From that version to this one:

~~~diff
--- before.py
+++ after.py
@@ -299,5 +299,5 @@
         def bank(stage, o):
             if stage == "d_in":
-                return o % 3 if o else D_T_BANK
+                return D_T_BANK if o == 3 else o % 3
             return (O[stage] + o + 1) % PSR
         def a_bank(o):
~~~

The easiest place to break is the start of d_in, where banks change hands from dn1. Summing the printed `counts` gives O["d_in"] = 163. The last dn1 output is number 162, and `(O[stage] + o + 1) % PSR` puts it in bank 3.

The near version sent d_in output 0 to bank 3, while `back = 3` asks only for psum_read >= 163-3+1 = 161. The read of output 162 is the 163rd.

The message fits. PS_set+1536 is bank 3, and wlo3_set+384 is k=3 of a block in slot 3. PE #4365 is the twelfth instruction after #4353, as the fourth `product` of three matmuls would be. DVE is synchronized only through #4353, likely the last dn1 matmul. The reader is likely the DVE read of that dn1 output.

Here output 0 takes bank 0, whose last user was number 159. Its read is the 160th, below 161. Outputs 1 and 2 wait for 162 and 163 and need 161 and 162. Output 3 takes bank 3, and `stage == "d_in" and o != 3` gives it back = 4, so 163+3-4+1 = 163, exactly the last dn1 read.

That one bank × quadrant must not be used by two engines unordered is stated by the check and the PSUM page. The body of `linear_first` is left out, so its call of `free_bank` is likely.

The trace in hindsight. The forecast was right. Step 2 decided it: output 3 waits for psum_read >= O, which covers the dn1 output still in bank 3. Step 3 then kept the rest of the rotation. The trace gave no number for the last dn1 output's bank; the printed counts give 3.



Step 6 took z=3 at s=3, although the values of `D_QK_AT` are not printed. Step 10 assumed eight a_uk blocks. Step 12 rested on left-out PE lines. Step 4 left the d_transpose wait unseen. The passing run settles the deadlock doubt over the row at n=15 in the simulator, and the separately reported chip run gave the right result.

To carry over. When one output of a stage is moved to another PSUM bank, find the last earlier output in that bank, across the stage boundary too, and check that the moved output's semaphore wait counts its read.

→ What is needed
Give back the records above exactly, limited to the lines between the one holding "Here output 0" and the one holding "The trace in", inclusive.

→ Expected output
Here output 0 takes bank 0, whose last user was number 159. Its read is the 160th, below 161. Outputs 1 and 2 wait for 162 and 163 and need 161 and 162. Output 3 takes bank 3, and `stage == "d_in" and o != 3` gives it back = 4, so 163+3-4+1 = 163, exactly the last dn1 read.

That one bank × quadrant must not be used by two engines unordered is stated by the check and the PSUM page. The body of `linear_first` is left out, so its call of `free_bank` is likely.

The trace in hindsight. The forecast was right. Step 2 decided it: output 3 waits for psum_read >= O, which covers the dn1 output still in bank 3. Step 3 then kept the rest of the rotation. The trace gave no number for the last dn1 output's bank; the printed counts give 3.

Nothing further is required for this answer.